* **Exercise description**
Each record that follows is to be reproduced verbatim.
————
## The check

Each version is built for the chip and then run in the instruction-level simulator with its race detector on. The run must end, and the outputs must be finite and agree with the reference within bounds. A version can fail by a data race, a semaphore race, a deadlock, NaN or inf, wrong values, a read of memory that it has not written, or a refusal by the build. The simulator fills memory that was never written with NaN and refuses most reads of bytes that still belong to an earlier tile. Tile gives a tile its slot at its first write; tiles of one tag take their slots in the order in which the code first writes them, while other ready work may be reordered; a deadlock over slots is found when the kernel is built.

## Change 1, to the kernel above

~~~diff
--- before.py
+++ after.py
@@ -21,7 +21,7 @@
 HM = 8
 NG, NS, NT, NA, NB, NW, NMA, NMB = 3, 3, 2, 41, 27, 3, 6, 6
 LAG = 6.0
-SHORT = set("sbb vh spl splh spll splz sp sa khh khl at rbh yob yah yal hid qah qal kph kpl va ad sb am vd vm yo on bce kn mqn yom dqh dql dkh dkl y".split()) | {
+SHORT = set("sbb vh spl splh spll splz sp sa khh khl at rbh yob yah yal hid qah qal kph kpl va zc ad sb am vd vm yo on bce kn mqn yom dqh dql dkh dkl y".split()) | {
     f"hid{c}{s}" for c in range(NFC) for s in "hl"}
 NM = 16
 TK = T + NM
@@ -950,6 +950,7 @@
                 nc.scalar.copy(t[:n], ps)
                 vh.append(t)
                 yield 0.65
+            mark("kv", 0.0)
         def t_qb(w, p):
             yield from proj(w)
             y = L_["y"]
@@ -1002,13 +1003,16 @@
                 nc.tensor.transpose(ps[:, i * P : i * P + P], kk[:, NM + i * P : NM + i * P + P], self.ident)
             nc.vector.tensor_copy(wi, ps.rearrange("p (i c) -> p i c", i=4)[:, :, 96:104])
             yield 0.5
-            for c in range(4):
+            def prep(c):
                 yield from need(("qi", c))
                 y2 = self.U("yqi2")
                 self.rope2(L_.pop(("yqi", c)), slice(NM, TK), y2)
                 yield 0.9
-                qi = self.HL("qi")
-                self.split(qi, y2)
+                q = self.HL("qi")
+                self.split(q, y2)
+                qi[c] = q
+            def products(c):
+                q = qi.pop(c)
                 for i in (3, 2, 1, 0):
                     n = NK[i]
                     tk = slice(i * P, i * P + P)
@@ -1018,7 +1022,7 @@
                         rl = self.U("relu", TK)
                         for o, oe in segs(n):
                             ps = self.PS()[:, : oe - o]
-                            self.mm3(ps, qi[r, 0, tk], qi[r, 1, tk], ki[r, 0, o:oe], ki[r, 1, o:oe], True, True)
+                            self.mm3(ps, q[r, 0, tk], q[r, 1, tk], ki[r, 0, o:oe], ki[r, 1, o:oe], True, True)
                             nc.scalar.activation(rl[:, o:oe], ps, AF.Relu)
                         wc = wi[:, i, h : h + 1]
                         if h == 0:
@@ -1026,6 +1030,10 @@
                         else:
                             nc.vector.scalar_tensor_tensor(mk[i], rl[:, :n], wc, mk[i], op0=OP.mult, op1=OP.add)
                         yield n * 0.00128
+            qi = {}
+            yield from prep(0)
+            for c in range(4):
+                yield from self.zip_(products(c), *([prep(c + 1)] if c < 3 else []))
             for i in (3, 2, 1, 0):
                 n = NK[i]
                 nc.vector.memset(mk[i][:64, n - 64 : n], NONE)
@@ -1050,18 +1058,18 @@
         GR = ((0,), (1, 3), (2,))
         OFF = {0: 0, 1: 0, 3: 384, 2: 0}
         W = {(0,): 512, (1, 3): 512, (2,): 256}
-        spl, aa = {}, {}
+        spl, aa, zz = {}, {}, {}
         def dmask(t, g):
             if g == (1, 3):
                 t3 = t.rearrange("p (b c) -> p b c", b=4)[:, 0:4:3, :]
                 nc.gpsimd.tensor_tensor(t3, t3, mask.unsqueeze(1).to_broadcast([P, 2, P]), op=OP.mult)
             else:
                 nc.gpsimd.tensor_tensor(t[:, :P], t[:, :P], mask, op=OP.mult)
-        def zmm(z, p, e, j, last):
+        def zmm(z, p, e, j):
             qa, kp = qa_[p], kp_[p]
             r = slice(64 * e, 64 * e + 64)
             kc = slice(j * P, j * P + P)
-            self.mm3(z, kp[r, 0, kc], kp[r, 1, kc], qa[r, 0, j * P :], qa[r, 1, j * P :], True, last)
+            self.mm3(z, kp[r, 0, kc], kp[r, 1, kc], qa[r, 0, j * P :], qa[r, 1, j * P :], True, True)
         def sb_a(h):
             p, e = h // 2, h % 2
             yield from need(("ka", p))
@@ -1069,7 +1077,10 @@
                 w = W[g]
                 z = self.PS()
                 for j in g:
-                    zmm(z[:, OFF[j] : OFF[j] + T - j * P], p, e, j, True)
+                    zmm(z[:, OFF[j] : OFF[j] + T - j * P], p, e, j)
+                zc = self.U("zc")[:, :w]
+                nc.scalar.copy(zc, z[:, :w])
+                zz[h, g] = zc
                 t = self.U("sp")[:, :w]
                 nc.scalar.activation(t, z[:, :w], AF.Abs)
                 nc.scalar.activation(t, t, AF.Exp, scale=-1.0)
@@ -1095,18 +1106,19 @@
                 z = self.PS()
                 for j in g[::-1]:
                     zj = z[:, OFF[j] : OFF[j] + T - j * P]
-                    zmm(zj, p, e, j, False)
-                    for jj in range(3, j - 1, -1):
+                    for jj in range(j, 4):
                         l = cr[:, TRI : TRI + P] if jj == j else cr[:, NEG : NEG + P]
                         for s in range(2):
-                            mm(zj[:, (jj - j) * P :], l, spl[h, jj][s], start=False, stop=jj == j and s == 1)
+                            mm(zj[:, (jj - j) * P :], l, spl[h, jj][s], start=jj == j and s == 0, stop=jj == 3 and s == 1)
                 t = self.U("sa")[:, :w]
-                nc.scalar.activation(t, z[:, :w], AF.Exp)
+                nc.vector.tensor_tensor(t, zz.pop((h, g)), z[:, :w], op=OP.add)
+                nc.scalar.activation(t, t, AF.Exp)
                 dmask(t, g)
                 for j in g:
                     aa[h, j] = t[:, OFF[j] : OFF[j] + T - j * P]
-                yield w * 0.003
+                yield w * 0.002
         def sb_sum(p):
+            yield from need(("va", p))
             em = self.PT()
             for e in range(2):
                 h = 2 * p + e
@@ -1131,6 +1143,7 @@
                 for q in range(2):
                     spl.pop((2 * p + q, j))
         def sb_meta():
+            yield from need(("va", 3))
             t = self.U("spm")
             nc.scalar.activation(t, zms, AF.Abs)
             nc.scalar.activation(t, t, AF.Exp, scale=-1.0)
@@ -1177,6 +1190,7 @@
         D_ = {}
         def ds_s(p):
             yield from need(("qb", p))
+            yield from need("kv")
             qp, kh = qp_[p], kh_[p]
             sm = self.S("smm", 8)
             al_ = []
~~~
————
* **Answer area**
## The check

Each version is built for the chip and then run in the instruction-level simulator with its race detector on. The run must end, and the outputs must be finite and agree with the reference within bounds. A version can fail by a data race, a semaphore race, a deadlock, NaN or inf, wrong values, a read of memory that it has not written, or a refusal by the build. The simulator fills memory that was never written with NaN and refuses most reads of bytes that still belong to an earlier tile. Tile gives a tile its slot at its first write; tiles of one tag take their slots in the order in which the code first writes them, while other ready work may be reordered; a deadlock over slots is found when the kernel is built.

## Change 1, to the kernel above

~~~diff
--- before.py
+++ after.py
@@ -21,7 +21,7 @@
 HM = 8
 NG, NS, NT, NA, NB, NW, NMA, NMB = 3, 3, 2, 41, 27, 3, 6, 6
 LAG = 6.0
-SHORT = set("sbb vh spl splh spll splz sp sa khh khl at rbh yob yah yal hid qah qal kph kpl va ad sb am vd vm yo on bce kn mqn yom dqh dql dkh dkl y".split()) | {
+SHORT = set("sbb vh spl splh spll splz sp sa khh khl at rbh yob yah yal hid qah qal kph kpl va zc ad sb am vd vm yo on bce kn mqn yom dqh dql dkh dkl y".split()) | {
     f"hid{c}{s}" for c in range(NFC) for s in "hl"}
 NM = 16
 TK = T + NM
@@ -950,6 +950,7 @@
                 nc.scalar.copy(t[:n], ps)
                 vh.append(t)
                 yield 0.65
+            mark("kv", 0.0)
         def t_qb(w, p):
             yield from proj(w)
             y = L_["y"]
@@ -1002,13 +1003,16 @@
                 nc.tensor.transpose(ps[:, i * P : i * P + P], kk[:, NM + i * P : NM + i * P + P], self.ident)
             nc.vector.tensor_copy(wi, ps.rearrange("p (i c) -> p i c", i=4)[:, :, 96:104])
             yield 0.5
-            for c in range(4):
+            def prep(c):
                 yield from need(("qi", c))
                 y2 = self.U("yqi2")
                 self.rope2(L_.pop(("yqi", c)), slice(NM, TK), y2)
                 yield 0.9
-                qi = self.HL("qi")
-                self.split(qi, y2)
+                q = self.HL("qi")
+                self.split(q, y2)
+                qi[c] = q
+            def products(c):
+                q = qi.pop(c)
                 for i in (3, 2, 1, 0):
                     n = NK[i]
                     tk = slice(i * P, i * P + P)
@@ -1018,7 +1022,7 @@
                         rl = self.U("relu", TK)
                         for o, oe in segs(n):
                             ps = self.PS()[:, : oe - o]
-                            self.mm3(ps, qi[r, 0, tk], qi[r, 1, tk], ki[r, 0, o:oe], ki[r, 1, o:oe], True, True)
+                            self.mm3(ps, q[r, 0, tk], q[r, 1, tk], ki[r, 0, o:oe], ki[r, 1, o:oe], True, True)
                             nc.scalar.activation(rl[:, o:oe], ps, AF.Relu)
                         wc = wi[:, i, h : h + 1]
                         if h == 0:
@@ -1026,6 +1030,10 @@
                         else:
                             nc.vector.scalar_tensor_tensor(mk[i], rl[:, :n], wc, mk[i], op0=OP.mult, op1=OP.add)
                         yield n * 0.00128
+            qi = {}
+            yield from prep(0)
+            for c in range(4):
+                yield from self.zip_(products(c), *([prep(c + 1)] if c < 3 else []))
             for i in (3, 2, 1, 0):
                 n = NK[i]
                 nc.vector.memset(mk[i][:64, n - 64 : n], NONE)
@@ -1050,18 +1058,18 @@
         GR = ((0,), (1, 3), (2,))
         OFF = {0: 0, 1: 0, 3: 384, 2: 0}
         W = {(0,): 512, (1, 3): 512, (2,): 256}
-        spl, aa = {}, {}
+        spl, aa, zz = {}, {}, {}
         def dmask(t, g):
             if g == (1, 3):
                 t3 = t.rearrange("p (b c) -> p b c", b=4)[:, 0:4:3, :]
                 nc.gpsimd.tensor_tensor(t3, t3, mask.unsqueeze(1).to_broadcast([P, 2, P]), op=OP.mult)
             else:
                 nc.gpsimd.tensor_tensor(t[:, :P], t[:, :P], mask, op=OP.mult)
-        def zmm(z, p, e, j, last):
+        def zmm(z, p, e, j):
             qa, kp = qa_[p], kp_[p]
             r = slice(64 * e, 64 * e + 64)
             kc = slice(j * P, j * P + P)
-            self.mm3(z, kp[r, 0, kc], kp[r, 1, kc], qa[r, 0, j * P :], qa[r, 1, j * P :], True, last)
+            self.mm3(z, kp[r, 0, kc], kp[r, 1, kc], qa[r, 0, j * P :], qa[r, 1, j * P :], True, True)
         def sb_a(h):
             p, e = h // 2, h % 2
             yield from need(("ka", p))
@@ -1069,7 +1077,10 @@
                 w = W[g]
                 z = self.PS()
                 for j in g:
-                    zmm(z[:, OFF[j] : OFF[j] + T - j * P], p, e, j, True)
+                    zmm(z[:, OFF[j] : OFF[j] + T - j * P], p, e, j)
+                zc = self.U("zc")[:, :w]
+                nc.scalar.copy(zc, z[:, :w])
+                zz[h, g] = zc
                 t = self.U("sp")[:, :w]
                 nc.scalar.activation(t, z[:, :w], AF.Abs)
                 nc.scalar.activation(t, t, AF.Exp, scale=-1.0)
@@ -1095,18 +1106,19 @@
                 z = self.PS()
                 for j in g[::-1]:
                     zj = z[:, OFF[j] : OFF[j] + T - j * P]
-                    zmm(zj, p, e, j, False)
-                    for jj in range(3, j - 1, -1):
+                    for jj in range(j, 4):
                         l = cr[:, TRI : TRI + P] if jj == j else cr[:, NEG : NEG + P]
                         for s in range(2):
-                            mm(zj[:, (jj - j) * P :], l, spl[h, jj][s], start=False, stop=jj == j and s == 1)
+                            mm(zj[:, (jj - j) * P :], l, spl[h, jj][s], start=jj == j and s == 0, stop=jj == 3 and s == 1)
                 t = self.U("sa")[:, :w]
-                nc.scalar.activation(t, z[:, :w], AF.Exp)
+                nc.vector.tensor_tensor(t, zz.pop((h, g)), z[:, :w], op=OP.add)
+                nc.scalar.activation(t, t, AF.Exp)
                 dmask(t, g)
                 for j in g:
                     aa[h, j] = t[:, OFF[j] : OFF[j] + T - j * P]
-                yield w * 0.003
+                yield w * 0.002
         def sb_sum(p):
+            yield from need(("va", p))
             em = self.PT()
             for e in range(2):
                 h = 2 * p + e
@@ -1131,6 +1143,7 @@
                 for q in range(2):
                     spl.pop((2 * p + q, j))
         def sb_meta():
+            yield from need(("va", 3))
             t = self.U("spm")
             nc.scalar.activation(t, zms, AF.Abs)
             nc.scalar.activation(t, t, AF.Exp, scale=-1.0)
@@ -1177,6 +1190,7 @@
         D_ = {}
         def ds_s(p):
             yield from need(("qb", p))
+            yield from need("kv")
             qp, kh = qp_[p], kh_[p]
             sm = self.S("smm", 8)
             al_ = []
~~~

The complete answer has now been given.